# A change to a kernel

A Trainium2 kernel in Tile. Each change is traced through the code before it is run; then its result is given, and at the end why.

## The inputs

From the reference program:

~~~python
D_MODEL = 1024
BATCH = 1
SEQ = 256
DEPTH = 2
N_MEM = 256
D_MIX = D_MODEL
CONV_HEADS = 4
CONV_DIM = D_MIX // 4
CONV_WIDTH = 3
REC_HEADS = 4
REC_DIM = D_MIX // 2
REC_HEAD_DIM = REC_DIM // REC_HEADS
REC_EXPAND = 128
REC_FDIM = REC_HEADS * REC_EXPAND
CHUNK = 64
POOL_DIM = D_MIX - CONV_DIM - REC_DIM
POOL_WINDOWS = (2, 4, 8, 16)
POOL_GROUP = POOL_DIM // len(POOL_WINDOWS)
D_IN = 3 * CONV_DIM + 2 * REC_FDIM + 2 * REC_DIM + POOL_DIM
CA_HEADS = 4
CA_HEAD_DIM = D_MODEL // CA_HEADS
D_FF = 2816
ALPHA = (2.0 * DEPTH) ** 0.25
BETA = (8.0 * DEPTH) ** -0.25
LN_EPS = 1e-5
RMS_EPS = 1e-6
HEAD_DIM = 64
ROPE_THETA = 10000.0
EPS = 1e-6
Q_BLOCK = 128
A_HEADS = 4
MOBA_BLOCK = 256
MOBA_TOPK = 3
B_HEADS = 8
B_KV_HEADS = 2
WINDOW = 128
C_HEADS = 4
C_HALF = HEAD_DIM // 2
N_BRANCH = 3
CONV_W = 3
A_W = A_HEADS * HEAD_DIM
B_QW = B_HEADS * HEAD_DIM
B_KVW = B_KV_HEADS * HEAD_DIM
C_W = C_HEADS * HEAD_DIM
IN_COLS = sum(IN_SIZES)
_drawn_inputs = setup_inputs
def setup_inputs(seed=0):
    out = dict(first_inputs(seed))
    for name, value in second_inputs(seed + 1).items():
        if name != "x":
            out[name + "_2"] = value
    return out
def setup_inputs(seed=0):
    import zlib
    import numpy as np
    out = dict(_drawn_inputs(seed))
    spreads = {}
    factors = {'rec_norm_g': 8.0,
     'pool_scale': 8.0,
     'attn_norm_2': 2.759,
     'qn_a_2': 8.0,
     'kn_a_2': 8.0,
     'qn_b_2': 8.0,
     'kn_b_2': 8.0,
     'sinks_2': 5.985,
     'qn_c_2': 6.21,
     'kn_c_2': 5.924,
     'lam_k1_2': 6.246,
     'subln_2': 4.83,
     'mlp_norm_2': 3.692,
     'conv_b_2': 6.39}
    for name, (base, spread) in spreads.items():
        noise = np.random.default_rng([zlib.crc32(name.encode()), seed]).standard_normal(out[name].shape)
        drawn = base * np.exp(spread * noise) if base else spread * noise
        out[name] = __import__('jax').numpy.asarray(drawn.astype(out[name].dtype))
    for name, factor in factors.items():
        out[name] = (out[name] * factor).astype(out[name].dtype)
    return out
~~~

+--

## [WORK TASK]
What lines in the records contain the word "name"? Return each one.

## [ANSWER SPACE]
    for name, value in second_inputs(seed + 1).items():
        if name != "x":
            out[name + "_2"] = value
    for name, (base, spread) in spreads.items():
        noise = np.random.default_rng([zlib.crc32(name.encode()), seed]).standard_normal(out[name].shape)
        out[name] = __import__('jax').numpy.asarray(drawn.astype(out[name].dtype))
    for name, factor in factors.items():
        out[name] = (out[name] * factor).astype(out[name].dtype)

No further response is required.